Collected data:

☆ ☆ ☆ ☆

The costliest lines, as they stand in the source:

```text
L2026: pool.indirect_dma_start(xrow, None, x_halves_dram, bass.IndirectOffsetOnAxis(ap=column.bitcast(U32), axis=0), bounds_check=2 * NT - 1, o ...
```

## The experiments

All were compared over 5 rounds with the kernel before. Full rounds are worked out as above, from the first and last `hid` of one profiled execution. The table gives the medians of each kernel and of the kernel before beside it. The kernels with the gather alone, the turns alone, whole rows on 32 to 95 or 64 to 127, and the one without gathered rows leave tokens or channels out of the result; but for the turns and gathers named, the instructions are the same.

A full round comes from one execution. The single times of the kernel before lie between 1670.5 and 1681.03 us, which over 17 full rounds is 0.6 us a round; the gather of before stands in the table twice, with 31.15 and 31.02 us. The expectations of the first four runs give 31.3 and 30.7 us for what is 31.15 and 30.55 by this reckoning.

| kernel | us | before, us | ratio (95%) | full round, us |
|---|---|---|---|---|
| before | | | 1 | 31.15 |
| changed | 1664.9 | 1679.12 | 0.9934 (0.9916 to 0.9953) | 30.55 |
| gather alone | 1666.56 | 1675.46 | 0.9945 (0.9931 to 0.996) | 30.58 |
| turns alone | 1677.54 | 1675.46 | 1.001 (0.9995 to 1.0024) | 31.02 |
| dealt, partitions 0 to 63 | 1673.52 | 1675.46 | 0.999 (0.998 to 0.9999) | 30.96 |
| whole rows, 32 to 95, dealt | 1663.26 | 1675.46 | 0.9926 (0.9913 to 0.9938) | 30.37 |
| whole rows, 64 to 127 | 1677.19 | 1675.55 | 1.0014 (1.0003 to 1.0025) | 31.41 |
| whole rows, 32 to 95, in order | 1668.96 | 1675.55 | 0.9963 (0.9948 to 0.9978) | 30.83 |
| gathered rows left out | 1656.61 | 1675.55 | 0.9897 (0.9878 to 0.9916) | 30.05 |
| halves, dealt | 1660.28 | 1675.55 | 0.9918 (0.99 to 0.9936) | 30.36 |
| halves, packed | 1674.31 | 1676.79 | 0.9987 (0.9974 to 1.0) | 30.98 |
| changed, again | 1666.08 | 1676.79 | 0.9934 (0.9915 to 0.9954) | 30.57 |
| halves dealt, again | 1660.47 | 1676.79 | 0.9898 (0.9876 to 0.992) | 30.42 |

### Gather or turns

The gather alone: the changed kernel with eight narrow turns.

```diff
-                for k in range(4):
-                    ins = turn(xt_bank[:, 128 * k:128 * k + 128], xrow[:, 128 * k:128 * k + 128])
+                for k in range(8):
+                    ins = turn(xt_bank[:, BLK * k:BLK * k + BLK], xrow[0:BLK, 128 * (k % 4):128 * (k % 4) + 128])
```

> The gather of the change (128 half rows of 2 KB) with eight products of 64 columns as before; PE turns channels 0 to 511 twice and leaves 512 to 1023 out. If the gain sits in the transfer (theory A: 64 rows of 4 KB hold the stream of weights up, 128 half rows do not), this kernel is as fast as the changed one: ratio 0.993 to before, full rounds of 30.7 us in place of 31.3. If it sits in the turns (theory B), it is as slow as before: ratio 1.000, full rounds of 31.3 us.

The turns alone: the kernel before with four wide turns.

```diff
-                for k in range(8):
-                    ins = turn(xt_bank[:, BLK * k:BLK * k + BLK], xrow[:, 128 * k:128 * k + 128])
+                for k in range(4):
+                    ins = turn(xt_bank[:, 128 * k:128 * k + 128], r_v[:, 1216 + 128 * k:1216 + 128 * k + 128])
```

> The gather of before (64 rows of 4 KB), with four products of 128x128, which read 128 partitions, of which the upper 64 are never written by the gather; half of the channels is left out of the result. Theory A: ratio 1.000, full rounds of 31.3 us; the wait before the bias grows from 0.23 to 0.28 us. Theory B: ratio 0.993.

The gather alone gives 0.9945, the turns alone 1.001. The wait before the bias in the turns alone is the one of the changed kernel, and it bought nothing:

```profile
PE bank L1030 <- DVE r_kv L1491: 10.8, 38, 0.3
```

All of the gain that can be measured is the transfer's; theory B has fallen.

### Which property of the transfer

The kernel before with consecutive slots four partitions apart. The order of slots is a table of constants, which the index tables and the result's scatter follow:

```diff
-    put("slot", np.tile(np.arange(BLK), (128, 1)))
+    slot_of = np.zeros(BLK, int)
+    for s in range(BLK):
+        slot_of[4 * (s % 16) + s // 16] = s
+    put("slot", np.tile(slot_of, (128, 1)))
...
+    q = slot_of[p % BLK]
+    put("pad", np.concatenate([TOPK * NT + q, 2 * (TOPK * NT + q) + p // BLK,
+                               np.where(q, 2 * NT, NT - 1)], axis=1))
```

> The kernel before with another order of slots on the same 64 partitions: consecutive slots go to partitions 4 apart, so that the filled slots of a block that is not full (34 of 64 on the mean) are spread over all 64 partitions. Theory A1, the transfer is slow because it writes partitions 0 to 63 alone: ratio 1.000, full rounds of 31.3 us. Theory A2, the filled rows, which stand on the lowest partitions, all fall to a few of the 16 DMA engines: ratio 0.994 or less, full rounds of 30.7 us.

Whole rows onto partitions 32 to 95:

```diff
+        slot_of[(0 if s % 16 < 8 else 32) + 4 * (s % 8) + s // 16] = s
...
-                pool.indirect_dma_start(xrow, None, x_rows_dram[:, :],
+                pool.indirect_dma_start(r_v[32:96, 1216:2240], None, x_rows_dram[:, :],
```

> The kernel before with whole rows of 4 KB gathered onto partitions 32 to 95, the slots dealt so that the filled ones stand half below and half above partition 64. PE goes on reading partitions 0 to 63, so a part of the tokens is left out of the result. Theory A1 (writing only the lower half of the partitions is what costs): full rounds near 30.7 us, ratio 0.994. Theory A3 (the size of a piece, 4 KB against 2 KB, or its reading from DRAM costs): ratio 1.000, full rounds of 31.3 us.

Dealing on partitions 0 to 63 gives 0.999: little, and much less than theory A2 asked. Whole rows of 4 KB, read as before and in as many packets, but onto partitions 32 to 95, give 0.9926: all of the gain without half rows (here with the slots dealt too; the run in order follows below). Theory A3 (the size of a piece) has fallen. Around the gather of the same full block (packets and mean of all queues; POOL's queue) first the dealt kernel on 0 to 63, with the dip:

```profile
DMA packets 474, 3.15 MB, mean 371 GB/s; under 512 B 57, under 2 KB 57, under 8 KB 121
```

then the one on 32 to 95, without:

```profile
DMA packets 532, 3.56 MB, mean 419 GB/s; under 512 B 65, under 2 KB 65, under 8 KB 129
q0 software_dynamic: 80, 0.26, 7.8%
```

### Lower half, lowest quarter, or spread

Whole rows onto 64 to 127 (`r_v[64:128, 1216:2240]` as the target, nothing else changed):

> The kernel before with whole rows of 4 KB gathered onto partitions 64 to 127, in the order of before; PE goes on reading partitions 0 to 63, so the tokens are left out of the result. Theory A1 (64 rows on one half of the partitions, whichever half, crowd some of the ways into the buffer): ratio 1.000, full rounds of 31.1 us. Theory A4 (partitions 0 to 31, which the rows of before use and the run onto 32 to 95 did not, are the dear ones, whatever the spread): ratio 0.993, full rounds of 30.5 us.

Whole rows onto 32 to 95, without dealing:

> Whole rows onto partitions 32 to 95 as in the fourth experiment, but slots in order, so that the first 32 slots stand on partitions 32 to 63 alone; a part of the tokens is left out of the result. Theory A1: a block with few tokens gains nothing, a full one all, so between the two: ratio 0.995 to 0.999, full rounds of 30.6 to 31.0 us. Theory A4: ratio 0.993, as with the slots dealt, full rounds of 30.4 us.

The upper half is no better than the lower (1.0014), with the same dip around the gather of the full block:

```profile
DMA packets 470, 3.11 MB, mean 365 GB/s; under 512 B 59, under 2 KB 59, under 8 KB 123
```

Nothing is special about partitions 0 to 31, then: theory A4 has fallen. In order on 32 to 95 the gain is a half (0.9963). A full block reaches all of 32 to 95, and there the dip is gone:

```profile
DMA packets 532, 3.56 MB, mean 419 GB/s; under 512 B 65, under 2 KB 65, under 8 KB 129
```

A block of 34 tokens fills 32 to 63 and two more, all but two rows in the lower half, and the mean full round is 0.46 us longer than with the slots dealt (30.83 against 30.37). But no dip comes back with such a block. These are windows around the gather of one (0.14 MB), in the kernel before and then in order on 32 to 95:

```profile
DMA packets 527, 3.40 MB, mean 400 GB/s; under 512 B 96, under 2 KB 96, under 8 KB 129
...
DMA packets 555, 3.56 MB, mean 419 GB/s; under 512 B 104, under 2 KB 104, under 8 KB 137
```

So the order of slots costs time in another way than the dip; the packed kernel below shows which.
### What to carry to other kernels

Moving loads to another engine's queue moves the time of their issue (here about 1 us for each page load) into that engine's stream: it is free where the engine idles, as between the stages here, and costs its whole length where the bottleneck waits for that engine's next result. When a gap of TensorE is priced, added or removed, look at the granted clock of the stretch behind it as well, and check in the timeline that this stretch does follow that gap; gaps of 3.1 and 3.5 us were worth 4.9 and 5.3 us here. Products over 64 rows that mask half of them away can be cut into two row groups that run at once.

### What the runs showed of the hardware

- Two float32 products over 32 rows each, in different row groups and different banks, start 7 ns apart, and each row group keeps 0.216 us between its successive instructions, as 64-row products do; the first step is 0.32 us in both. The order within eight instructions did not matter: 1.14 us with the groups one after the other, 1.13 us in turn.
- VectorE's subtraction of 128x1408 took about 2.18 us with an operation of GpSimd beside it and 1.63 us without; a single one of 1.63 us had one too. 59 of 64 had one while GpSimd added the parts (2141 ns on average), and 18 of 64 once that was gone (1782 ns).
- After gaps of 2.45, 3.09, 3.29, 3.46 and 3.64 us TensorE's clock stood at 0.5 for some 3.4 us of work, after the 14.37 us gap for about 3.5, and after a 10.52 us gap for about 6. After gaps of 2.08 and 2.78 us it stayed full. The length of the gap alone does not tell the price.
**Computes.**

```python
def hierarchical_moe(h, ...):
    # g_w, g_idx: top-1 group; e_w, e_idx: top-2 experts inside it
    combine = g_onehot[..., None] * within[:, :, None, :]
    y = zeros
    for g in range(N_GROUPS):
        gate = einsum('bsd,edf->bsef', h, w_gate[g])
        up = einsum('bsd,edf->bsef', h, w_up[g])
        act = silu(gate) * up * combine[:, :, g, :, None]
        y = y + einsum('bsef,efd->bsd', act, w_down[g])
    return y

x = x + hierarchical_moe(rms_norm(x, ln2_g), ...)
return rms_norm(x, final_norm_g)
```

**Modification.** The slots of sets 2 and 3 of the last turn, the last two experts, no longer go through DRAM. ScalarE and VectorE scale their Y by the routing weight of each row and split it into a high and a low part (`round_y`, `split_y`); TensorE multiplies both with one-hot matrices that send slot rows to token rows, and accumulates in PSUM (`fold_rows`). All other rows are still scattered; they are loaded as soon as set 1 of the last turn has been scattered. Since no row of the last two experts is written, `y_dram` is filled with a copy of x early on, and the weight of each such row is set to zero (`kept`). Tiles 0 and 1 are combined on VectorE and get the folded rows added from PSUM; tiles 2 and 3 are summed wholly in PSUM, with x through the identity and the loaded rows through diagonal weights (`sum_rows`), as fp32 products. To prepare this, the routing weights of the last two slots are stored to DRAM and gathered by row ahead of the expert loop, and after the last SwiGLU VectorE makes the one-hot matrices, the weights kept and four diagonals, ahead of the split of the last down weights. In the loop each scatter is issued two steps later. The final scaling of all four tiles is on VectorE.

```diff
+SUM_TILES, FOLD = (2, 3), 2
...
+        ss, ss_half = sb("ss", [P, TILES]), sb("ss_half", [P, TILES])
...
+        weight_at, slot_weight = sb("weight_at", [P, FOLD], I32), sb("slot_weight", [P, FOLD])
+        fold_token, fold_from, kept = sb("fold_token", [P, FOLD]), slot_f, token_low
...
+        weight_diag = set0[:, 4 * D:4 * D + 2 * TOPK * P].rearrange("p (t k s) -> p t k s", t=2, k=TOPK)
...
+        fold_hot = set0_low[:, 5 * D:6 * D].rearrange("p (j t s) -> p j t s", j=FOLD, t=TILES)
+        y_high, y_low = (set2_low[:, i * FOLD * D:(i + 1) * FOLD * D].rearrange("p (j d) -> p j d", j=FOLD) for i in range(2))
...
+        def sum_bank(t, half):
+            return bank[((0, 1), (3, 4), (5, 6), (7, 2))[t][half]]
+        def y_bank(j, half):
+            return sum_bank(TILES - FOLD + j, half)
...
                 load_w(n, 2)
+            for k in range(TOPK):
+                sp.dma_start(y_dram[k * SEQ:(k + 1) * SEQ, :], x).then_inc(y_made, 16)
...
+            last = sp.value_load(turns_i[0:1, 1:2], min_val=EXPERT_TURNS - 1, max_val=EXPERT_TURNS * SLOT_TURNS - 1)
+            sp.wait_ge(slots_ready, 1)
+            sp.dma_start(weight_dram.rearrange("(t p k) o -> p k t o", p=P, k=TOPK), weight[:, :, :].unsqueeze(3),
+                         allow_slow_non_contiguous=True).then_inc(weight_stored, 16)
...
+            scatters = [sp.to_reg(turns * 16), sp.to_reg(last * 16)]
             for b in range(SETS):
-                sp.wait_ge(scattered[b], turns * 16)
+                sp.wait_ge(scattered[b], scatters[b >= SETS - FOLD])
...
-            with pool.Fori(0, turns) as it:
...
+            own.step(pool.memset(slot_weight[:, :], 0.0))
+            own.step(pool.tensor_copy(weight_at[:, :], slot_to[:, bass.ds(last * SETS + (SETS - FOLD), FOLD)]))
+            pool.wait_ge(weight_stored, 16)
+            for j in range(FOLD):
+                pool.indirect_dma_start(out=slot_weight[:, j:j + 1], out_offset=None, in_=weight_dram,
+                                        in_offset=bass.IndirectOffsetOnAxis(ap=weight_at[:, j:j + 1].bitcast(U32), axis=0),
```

☆ ☆ ☆ ☆

TASK INSTRUCTIONS: Look through the entries above. Copy each line in which the string "IndirectOffsetOnAxis" occurs.

OUTPUT BELOW:
L2026: pool.indirect_dma_start(xrow, None, x_halves_dram, bass.IndirectOffsetOnAxis(ap=column.bitcast(U32), axis=0), bounds_check=2 * NT - 1, o ...
+                                        in_offset=bass.IndirectOffsetOnAxis(ap=weight_at[:, j:j + 1].bitcast(U32), axis=0),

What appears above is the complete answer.